= Work instructions =
Wherever the string "idle" appears in a line of the listing below, report that line.

= Data for the task =
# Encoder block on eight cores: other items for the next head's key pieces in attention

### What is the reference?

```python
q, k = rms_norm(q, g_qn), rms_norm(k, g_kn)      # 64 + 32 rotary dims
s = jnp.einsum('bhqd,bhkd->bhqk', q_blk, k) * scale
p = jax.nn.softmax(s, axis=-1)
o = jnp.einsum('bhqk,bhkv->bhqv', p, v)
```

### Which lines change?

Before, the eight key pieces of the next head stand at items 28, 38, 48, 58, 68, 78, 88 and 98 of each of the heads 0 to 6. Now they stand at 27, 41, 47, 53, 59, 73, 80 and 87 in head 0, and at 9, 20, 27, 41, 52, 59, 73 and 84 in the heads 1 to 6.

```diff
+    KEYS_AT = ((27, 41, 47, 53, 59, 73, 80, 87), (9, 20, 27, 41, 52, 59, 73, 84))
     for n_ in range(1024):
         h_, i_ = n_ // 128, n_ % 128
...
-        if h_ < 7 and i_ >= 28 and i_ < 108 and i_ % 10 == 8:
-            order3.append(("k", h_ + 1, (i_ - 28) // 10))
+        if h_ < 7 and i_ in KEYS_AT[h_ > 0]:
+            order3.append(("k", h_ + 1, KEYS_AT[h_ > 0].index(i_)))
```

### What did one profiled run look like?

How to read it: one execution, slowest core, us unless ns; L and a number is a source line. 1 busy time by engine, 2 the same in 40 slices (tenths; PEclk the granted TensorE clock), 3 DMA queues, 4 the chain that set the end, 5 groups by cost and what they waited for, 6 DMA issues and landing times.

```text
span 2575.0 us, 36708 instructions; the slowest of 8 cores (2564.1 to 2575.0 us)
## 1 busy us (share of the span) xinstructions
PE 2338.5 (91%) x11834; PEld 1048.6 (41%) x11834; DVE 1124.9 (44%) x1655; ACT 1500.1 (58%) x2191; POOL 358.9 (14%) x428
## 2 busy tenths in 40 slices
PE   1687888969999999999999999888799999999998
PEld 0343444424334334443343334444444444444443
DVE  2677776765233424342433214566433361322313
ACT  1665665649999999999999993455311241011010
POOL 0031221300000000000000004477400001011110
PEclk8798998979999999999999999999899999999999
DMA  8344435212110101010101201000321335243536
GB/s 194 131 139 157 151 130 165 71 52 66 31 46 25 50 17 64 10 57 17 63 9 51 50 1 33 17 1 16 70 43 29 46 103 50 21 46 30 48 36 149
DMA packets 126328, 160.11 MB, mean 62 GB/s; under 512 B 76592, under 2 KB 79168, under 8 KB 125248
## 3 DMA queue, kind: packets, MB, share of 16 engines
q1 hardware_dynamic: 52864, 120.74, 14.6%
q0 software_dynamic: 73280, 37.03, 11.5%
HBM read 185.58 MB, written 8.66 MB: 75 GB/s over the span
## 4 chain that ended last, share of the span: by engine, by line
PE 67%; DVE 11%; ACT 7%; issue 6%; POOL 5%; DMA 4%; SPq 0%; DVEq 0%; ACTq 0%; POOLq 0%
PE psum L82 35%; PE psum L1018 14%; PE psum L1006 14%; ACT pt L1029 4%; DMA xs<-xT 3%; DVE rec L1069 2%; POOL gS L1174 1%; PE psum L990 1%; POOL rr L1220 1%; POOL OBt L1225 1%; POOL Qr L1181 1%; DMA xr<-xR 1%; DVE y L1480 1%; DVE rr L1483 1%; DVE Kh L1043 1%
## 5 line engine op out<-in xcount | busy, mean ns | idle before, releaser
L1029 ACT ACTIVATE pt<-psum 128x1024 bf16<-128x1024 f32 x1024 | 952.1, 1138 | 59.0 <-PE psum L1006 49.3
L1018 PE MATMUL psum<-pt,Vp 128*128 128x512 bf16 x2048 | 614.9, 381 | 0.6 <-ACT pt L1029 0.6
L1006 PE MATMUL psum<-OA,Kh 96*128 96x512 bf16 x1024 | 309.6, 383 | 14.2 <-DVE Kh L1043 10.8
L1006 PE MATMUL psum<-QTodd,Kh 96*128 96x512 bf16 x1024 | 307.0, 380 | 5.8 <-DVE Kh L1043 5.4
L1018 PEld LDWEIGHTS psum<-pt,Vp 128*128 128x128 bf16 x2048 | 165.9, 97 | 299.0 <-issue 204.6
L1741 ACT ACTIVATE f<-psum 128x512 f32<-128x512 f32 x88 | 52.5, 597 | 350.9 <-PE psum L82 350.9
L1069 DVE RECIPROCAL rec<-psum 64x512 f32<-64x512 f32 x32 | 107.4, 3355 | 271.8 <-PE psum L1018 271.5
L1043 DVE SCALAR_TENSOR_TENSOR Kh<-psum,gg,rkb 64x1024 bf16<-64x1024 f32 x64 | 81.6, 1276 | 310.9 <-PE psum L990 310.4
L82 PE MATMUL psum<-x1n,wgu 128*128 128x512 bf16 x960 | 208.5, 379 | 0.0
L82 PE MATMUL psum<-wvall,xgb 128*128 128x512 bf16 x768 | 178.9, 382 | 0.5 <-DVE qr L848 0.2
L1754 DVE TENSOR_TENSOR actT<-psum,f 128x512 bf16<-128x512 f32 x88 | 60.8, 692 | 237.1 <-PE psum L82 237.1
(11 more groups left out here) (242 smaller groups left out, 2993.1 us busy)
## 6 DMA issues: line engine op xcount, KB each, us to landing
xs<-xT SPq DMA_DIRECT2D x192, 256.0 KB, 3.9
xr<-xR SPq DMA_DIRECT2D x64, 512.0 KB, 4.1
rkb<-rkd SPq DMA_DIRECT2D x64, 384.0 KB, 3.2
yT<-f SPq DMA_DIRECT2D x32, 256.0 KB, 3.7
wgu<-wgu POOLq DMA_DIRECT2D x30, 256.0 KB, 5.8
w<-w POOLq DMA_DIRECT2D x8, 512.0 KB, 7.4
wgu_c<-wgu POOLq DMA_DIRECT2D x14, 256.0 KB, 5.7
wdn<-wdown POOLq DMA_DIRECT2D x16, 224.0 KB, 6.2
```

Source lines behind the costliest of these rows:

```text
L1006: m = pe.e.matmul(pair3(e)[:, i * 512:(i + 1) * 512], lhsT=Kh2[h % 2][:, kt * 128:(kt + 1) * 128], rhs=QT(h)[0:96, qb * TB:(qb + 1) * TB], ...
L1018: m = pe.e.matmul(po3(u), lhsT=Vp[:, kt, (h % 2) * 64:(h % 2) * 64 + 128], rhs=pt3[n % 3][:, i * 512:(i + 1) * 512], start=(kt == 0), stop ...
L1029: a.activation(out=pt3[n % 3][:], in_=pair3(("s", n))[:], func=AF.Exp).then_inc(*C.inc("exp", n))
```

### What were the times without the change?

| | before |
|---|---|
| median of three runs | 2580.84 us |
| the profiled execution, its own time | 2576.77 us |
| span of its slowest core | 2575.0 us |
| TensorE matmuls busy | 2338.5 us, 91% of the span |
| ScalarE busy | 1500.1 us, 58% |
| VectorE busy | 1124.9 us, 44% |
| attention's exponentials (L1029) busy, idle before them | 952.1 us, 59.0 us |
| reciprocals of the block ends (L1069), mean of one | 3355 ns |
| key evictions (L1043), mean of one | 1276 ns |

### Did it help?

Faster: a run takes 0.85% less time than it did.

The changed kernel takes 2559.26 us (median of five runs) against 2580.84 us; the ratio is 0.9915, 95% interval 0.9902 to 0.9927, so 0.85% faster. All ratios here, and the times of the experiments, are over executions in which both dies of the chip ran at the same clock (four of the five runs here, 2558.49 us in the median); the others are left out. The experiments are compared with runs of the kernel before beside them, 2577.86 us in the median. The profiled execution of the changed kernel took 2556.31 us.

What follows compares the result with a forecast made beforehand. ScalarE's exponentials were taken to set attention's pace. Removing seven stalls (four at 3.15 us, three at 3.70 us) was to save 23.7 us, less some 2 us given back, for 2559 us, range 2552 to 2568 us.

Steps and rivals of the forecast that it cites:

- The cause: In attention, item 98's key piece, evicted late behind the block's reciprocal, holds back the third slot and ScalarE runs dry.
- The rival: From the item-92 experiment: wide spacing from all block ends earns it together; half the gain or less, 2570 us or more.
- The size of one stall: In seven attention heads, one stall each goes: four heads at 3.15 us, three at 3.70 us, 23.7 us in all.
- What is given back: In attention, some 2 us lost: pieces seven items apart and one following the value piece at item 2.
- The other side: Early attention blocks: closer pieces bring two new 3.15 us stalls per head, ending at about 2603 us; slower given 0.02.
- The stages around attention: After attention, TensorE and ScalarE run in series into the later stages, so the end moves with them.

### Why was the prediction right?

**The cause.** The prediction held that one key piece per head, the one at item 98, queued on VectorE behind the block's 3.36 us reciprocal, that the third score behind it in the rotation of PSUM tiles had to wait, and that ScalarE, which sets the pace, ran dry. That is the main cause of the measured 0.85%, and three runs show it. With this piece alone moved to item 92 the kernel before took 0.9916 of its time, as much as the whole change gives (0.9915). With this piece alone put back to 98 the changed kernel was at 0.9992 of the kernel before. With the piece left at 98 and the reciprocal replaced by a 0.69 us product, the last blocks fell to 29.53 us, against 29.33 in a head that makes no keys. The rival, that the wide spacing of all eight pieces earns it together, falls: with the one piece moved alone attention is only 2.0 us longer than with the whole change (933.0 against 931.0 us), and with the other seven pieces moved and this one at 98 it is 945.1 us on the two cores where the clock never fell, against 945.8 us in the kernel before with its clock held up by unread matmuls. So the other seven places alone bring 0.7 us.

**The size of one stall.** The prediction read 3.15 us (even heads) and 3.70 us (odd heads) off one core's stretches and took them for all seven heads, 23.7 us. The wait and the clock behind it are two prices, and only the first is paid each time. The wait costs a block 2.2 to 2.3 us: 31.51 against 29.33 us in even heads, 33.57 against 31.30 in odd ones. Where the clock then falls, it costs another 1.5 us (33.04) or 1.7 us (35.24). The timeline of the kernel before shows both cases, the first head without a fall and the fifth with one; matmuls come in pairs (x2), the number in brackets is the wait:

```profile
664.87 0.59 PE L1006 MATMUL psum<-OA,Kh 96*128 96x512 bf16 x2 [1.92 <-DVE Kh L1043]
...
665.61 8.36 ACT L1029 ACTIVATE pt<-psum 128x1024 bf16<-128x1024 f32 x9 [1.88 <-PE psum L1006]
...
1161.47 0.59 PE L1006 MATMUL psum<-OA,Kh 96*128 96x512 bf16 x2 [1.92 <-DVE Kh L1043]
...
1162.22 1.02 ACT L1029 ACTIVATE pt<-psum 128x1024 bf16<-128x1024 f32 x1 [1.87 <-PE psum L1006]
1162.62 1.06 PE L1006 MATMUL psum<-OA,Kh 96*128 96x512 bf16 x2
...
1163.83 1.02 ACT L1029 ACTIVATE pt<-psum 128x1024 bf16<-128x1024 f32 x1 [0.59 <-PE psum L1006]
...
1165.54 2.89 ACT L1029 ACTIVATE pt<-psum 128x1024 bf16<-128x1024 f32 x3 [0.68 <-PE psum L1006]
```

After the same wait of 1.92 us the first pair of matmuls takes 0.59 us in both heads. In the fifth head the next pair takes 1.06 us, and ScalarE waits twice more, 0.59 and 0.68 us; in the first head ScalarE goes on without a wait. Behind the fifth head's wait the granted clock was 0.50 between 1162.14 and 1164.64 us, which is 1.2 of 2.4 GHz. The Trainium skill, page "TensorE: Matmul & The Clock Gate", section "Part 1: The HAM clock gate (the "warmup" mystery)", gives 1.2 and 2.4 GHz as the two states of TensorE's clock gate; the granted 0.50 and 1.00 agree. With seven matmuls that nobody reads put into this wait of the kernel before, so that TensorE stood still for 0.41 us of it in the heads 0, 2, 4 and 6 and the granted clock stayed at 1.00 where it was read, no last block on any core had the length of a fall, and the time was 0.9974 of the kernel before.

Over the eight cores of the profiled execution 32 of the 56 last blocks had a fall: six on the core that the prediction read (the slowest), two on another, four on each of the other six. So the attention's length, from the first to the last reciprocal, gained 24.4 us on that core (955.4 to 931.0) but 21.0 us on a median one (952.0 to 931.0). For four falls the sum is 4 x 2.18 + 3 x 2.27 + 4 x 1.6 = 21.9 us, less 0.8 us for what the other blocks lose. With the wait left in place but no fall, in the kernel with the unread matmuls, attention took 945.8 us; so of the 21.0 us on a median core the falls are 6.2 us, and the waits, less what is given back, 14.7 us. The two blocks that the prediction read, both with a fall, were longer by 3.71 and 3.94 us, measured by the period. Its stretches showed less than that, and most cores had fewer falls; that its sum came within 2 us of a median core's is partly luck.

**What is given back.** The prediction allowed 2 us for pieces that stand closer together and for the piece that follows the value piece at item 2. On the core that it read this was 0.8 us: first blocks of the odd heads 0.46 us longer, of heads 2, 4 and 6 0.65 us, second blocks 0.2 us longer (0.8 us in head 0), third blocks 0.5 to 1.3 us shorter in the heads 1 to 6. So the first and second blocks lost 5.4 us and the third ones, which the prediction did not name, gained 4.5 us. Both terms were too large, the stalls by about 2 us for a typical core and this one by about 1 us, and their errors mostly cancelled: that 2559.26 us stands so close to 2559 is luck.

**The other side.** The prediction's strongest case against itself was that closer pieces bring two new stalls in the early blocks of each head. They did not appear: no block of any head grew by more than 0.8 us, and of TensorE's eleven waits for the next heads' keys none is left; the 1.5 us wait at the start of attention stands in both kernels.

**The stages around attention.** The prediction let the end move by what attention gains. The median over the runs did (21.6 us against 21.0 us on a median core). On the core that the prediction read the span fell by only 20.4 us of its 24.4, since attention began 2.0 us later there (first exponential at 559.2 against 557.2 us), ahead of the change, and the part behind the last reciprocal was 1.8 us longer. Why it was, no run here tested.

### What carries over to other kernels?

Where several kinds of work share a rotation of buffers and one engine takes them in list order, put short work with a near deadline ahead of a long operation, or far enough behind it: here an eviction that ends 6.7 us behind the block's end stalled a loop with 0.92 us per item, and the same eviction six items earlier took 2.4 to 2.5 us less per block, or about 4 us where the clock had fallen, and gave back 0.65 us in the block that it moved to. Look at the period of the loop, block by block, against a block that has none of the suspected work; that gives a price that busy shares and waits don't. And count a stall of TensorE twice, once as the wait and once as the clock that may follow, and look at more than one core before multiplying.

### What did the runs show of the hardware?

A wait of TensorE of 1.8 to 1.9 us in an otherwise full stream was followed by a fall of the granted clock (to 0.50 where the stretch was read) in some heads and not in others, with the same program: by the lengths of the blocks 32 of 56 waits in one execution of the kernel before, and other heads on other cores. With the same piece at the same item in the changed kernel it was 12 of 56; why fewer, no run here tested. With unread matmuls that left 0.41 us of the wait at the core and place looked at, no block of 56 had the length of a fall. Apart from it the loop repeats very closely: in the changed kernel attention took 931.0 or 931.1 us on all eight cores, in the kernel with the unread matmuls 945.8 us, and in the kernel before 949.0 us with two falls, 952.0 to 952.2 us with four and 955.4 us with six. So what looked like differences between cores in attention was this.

= Exercise solution =
## 5 line engine op out<-in xcount | busy, mean ns | idle before, releaser
| attention's exponentials (L1029) busy, idle before them | 952.1 us, 59.0 us |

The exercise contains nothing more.